AIM OF THE EXERCISE
Check every line below for the word "whether" and show those that hold it.

SOURCE MATERIAL
━━━━

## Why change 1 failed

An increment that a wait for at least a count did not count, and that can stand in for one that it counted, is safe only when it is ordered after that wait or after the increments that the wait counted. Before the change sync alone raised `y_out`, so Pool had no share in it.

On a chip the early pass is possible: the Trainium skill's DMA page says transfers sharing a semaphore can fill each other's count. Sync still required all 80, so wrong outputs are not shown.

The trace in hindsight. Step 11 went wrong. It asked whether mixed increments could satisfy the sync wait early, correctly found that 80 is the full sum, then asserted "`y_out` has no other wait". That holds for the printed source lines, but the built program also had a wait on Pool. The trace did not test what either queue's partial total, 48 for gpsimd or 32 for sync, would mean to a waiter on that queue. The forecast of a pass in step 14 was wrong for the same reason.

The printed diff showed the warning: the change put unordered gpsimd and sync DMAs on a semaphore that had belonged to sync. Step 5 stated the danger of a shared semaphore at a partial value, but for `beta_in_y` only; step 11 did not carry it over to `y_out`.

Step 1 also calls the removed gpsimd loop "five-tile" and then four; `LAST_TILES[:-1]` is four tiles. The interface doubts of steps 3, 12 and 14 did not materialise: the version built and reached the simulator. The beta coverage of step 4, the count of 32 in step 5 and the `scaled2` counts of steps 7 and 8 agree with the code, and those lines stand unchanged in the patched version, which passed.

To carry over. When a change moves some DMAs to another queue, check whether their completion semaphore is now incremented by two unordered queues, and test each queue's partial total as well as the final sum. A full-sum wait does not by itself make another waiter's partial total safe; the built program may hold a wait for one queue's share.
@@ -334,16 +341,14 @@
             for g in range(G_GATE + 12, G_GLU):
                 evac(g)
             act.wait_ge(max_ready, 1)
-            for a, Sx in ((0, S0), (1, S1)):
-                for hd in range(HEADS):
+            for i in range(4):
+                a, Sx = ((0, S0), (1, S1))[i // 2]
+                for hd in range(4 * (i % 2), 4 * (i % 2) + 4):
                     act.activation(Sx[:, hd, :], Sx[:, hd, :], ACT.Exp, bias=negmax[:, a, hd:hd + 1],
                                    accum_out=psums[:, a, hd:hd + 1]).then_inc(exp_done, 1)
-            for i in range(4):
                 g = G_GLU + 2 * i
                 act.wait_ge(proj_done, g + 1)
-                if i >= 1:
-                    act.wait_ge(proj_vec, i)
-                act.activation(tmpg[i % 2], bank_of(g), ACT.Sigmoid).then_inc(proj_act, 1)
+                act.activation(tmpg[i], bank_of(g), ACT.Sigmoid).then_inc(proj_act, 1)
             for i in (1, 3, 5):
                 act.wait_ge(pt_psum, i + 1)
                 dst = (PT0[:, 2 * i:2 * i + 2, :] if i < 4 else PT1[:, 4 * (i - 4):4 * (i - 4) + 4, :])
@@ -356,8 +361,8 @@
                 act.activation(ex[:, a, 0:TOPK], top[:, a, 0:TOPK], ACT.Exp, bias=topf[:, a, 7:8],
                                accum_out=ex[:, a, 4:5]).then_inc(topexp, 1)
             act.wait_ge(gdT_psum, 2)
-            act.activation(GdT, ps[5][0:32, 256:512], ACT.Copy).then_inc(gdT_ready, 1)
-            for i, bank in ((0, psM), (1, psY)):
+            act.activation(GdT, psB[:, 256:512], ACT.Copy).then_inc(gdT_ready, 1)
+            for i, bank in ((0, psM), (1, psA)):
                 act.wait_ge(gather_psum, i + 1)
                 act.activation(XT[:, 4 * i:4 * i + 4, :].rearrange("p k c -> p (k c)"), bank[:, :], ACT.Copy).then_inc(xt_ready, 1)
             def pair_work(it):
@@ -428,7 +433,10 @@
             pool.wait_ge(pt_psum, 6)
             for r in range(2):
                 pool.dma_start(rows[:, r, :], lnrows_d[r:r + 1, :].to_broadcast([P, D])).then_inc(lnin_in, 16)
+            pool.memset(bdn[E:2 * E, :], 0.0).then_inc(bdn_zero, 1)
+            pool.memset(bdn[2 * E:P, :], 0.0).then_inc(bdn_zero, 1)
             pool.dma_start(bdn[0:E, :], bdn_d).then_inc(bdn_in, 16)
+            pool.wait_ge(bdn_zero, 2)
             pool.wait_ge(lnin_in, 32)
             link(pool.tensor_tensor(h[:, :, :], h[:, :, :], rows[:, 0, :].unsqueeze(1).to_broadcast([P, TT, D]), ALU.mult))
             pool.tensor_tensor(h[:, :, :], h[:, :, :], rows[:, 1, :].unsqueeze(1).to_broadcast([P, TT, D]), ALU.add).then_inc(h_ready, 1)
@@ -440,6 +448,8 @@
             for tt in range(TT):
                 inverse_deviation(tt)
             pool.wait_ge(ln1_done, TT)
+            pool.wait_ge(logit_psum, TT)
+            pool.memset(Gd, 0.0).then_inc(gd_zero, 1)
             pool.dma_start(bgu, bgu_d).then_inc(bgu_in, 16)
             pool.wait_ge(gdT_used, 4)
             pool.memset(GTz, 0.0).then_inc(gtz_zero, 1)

━━━━

ANSWER SECTION
The trace in hindsight. Step 11 went wrong. It asked whether mixed increments could satisfy the sync wait early, correctly found that 80 is the full sum, then asserted "`y_out` has no other wait". That holds for the printed source lines, but the built program also had a wait on Pool. The trace did not test what either queue's partial total, 48 for gpsimd or 32 for sync, would mean to a waiter on that queue. The forecast of a pass in step 14 was wrong for the same reason.
To carry over. When a change moves some DMAs to another queue, check whether their completion semaphore is now incremented by two unordered queues, and test each queue's partial total as well as the final sum. A full-sum wait does not by itself make another waiter's partial total safe; the built program may hold a wait for one queue's share.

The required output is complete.